## Required work:
Below are some records; output exactly the lines from the line with "short of eight." to the line with "layout as before.", both ends kept, and nothing more.

········

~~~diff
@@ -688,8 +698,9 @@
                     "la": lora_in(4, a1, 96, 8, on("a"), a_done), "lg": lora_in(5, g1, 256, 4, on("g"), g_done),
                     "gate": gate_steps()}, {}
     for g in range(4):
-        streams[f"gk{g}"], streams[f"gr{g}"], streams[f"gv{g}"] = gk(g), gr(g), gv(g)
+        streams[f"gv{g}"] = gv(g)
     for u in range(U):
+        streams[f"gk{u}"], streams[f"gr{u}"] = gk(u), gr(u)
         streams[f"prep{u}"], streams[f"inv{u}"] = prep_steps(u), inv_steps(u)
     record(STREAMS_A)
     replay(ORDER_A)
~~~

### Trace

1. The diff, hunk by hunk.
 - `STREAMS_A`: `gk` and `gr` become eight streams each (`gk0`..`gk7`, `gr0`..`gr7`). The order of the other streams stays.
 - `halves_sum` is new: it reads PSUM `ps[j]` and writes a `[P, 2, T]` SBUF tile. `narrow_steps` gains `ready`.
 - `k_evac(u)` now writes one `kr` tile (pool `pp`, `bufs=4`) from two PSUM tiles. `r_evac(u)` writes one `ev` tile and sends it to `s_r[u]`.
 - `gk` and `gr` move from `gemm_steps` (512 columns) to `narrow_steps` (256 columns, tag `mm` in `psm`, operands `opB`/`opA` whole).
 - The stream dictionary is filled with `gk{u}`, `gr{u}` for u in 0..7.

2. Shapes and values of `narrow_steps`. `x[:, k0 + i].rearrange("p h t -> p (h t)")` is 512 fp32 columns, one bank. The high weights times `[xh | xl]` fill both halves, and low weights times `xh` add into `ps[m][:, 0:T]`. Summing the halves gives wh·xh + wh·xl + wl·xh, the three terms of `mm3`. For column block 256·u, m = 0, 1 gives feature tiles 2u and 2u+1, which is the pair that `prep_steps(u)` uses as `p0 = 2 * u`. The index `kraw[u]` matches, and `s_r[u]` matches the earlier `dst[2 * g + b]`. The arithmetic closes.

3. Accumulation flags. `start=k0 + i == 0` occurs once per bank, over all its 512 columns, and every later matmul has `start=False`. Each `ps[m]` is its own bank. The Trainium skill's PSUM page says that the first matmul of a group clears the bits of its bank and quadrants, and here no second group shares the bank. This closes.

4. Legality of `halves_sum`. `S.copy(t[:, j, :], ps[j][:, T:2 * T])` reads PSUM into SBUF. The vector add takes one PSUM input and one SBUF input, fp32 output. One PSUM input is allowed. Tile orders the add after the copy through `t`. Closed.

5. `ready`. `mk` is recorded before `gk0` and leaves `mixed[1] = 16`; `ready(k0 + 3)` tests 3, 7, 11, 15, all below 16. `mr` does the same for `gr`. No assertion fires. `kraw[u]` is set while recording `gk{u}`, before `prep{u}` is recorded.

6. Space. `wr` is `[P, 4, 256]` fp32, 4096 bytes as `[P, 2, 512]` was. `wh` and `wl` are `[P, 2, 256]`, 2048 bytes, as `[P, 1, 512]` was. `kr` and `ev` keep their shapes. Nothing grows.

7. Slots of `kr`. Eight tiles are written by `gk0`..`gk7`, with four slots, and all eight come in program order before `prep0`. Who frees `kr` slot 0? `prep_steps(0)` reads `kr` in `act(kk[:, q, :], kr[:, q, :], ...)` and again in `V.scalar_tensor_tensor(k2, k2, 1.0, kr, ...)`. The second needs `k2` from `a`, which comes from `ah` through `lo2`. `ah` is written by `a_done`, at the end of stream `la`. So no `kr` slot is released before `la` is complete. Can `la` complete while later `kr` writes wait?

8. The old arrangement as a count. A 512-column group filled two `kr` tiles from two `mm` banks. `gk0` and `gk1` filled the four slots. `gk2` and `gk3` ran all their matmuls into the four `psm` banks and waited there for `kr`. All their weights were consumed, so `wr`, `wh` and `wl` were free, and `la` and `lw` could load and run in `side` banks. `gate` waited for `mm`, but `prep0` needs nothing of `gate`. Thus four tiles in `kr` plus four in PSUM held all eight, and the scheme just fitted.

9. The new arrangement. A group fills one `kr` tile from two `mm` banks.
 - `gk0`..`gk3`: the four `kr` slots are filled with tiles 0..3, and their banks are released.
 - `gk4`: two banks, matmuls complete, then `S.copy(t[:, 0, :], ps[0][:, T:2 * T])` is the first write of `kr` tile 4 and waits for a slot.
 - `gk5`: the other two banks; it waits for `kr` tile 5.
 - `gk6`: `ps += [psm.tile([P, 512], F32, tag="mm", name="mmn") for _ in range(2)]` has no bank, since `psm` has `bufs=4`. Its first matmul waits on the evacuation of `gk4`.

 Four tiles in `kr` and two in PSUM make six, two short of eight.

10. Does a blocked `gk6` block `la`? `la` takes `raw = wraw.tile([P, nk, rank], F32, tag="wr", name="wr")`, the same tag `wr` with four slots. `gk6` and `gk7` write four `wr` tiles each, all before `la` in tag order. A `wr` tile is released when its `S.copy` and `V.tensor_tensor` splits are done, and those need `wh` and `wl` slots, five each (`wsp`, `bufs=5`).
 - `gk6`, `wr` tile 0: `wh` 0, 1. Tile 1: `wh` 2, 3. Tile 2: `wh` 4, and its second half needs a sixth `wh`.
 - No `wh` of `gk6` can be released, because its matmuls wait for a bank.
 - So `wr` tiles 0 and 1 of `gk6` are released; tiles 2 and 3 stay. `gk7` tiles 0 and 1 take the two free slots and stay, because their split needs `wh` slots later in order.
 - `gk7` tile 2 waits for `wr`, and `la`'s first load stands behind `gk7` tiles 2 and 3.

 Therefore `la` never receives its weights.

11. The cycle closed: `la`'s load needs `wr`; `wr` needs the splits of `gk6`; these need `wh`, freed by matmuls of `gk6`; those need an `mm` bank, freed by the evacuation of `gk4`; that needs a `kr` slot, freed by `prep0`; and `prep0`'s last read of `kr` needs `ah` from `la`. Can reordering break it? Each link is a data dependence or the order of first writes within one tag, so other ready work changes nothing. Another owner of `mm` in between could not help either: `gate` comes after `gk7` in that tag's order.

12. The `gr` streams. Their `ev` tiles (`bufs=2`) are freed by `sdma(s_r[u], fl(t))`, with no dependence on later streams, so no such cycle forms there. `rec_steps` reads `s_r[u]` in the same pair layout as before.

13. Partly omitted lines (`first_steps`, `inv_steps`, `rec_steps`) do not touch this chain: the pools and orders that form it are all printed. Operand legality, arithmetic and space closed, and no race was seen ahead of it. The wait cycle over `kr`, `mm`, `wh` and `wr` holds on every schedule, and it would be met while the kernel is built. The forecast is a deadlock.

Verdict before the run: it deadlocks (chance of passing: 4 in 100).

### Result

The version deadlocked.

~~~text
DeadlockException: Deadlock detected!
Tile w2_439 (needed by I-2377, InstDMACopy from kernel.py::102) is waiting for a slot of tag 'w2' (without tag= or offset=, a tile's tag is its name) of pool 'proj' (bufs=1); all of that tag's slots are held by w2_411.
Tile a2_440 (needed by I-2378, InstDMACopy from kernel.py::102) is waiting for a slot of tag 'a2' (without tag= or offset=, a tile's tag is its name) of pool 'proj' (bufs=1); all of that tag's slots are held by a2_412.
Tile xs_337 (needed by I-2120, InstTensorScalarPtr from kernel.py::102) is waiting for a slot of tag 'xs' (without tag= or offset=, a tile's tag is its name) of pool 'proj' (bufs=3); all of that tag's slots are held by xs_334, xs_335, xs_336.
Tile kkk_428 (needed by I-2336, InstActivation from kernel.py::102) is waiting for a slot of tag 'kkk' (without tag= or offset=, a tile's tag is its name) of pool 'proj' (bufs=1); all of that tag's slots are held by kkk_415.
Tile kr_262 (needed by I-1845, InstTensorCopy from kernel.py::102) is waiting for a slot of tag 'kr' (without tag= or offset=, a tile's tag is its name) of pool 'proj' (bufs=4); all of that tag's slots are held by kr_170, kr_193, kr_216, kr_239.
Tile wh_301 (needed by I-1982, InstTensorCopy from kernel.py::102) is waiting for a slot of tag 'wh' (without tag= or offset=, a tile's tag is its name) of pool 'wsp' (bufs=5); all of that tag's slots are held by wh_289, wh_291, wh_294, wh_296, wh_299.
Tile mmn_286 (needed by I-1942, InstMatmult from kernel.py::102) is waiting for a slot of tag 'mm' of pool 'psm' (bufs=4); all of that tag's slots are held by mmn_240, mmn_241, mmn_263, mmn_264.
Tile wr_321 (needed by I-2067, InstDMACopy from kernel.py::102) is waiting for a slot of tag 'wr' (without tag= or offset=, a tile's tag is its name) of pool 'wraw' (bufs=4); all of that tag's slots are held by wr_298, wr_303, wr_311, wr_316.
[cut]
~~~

········

## Output for this exercise:
 Four tiles in `kr` and two in PSUM make six, two short of eight.

10. Does a blocked `gk6` block `la`? `la` takes `raw = wraw.tile([P, nk, rank], F32, tag="wr", name="wr")`, the same tag `wr` with four slots. `gk6` and `gk7` write four `wr` tiles each, all before `la` in tag order. A `wr` tile is released when its `S.copy` and `V.tensor_tensor` splits are done, and those need `wh` and `wl` slots, five each (`wsp`, `bufs=5`).
 - `gk6`, `wr` tile 0: `wh` 0, 1. Tile 1: `wh` 2, 3. Tile 2: `wh` 4, and its second half needs a sixth `wh`.
 - No `wh` of `gk6` can be released, because its matmuls wait for a bank.
 - So `wr` tiles 0 and 1 of `gk6` are released; tiles 2 and 3 stay. `gk7` tiles 0 and 1 take the two free slots and stay, because their split needs `wh` slots later in order.
 - `gk7` tile 2 waits for `wr`, and `la`'s first load stands behind `gk7` tiles 2 and 3.

 Therefore `la` never receives its weights.

11. The cycle closed: `la`'s load needs `wr`; `wr` needs the splits of `gk6`; these need `wh`, freed by matmuls of `gk6`; those need an `mm` bank, freed by the evacuation of `gk4`; that needs a `kr` slot, freed by `prep0`; and `prep0`'s last read of `kr` needs `ah` from `la`. Can reordering break it? Each link is a data dependence or the order of first writes within one tag, so other ready work changes nothing. Another owner of `mm` in between could not help either: `gate` comes after `gk7` in that tag's order.

12. The `gr` streams. Their `ev` tiles (`bufs=2`) are freed by `sdma(s_r[u], fl(t))`, with no dependence on later streams, so no such cycle forms there. `rec_steps` reads `s_r[u]` in the same pair layout as before.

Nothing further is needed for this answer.